**AIM OF THE EXERCISE**
Among the entries below, find each line with "hotted" and show it.

**DATA IN THIS EXERCISE**

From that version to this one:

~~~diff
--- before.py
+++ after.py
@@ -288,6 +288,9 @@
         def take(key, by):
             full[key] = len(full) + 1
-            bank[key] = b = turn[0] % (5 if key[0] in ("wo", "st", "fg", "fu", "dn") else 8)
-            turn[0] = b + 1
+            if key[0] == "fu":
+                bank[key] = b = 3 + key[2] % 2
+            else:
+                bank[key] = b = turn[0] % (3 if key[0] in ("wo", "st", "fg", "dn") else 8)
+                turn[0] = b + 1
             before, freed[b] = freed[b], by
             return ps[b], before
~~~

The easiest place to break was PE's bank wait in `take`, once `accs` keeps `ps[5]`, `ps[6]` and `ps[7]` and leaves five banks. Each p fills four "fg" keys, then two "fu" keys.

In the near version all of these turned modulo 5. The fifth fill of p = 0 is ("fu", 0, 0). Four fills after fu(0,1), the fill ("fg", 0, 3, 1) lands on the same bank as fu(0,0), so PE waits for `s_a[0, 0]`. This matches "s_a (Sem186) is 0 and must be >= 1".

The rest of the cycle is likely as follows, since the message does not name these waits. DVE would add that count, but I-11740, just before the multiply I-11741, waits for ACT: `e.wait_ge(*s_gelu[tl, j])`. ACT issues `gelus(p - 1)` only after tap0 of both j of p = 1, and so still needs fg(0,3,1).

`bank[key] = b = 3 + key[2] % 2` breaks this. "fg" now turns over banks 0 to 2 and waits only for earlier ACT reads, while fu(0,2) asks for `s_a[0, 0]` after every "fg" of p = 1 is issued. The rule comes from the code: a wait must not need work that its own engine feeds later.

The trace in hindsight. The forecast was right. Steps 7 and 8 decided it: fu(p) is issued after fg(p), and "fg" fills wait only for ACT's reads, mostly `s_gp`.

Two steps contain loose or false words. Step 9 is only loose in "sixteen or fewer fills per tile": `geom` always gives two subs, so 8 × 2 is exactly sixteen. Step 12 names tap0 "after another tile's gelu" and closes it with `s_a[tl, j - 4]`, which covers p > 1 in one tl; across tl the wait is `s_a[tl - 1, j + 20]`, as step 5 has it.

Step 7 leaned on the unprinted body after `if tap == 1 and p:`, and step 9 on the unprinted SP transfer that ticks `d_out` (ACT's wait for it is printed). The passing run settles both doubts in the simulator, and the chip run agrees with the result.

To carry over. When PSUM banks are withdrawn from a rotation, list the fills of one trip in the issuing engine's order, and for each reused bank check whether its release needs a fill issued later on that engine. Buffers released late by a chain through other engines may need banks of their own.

--

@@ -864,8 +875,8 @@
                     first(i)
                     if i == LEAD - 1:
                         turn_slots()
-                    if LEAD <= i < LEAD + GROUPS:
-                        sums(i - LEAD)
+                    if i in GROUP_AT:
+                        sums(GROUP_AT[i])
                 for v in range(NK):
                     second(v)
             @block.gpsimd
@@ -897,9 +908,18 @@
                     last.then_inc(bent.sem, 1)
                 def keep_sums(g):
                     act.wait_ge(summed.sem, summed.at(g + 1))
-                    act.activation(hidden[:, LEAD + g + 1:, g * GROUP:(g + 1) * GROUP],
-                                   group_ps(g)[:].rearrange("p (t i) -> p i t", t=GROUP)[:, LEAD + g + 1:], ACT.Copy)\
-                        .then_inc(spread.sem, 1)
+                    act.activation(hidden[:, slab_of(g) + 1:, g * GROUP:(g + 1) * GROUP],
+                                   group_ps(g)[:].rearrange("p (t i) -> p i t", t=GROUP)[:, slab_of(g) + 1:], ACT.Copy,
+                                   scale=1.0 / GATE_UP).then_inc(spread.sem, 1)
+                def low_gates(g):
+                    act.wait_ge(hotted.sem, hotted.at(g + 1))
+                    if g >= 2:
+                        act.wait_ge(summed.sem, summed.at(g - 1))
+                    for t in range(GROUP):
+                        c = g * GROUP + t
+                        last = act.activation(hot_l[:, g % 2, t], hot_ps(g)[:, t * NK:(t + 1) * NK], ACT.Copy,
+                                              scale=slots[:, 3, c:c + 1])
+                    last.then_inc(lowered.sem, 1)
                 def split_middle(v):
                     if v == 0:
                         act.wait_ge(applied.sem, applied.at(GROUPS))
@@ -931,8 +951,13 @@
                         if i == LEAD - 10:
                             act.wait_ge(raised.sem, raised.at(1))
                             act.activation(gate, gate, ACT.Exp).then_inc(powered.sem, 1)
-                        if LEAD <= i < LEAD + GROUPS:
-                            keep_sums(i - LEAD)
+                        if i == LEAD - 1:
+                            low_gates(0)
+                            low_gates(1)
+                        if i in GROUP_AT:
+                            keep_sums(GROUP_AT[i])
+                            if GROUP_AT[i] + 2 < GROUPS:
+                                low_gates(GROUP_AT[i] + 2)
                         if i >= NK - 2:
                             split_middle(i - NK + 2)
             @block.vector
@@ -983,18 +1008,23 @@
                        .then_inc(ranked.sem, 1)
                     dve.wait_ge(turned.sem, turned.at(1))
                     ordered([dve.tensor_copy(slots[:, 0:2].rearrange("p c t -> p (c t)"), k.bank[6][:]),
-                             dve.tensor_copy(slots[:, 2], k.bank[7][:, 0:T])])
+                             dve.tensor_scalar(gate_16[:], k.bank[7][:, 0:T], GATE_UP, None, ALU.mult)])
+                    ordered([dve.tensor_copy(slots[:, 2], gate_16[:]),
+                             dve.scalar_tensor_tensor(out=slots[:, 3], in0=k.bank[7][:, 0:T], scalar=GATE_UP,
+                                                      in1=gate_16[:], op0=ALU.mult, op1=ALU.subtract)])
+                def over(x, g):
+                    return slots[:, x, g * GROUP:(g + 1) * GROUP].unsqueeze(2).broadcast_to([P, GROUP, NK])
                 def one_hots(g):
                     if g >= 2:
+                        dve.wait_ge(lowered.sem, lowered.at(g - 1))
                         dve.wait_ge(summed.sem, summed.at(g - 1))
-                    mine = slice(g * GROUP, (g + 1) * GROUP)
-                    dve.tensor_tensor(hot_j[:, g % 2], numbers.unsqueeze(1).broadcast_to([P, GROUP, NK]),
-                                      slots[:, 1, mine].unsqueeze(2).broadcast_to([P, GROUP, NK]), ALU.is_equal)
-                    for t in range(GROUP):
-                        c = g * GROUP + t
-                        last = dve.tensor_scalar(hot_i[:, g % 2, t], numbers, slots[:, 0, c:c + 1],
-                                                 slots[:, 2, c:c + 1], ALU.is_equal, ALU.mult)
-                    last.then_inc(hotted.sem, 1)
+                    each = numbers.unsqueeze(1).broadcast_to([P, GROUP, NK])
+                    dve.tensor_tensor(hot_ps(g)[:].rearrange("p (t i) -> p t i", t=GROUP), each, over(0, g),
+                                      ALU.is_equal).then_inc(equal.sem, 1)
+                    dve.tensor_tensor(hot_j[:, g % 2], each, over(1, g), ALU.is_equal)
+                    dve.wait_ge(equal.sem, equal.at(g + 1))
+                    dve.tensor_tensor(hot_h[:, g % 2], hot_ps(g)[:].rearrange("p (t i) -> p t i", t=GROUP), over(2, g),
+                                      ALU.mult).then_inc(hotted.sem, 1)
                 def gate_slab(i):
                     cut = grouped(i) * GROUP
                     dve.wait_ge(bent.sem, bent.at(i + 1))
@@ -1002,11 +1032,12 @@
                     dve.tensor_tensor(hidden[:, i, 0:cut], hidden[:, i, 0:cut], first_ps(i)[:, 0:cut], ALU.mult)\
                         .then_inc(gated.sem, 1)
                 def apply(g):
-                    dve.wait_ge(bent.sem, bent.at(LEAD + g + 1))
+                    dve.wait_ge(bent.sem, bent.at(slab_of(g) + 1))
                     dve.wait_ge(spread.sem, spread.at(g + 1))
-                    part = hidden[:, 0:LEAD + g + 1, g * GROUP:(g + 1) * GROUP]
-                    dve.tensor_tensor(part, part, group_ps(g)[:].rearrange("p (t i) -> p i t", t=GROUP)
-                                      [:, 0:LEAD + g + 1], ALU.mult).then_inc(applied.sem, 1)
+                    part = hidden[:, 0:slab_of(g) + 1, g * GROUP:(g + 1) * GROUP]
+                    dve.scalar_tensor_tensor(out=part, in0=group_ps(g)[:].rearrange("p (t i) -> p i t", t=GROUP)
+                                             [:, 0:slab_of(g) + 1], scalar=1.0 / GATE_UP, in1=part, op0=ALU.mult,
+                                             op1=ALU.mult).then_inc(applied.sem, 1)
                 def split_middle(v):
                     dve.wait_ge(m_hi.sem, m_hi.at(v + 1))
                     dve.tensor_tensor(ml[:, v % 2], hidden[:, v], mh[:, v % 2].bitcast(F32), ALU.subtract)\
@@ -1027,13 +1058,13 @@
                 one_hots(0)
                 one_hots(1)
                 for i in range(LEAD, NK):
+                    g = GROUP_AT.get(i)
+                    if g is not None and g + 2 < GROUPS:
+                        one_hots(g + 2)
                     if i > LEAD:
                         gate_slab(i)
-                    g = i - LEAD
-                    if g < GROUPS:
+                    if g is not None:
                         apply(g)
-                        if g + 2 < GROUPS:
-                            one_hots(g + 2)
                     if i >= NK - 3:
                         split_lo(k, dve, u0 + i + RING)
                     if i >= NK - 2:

**THE ANSWER**
+                    act.wait_ge(hotted.sem, hotted.at(g + 1))
-                    last.then_inc(hotted.sem, 1)
+                                      ALU.mult).then_inc(hotted.sem, 1)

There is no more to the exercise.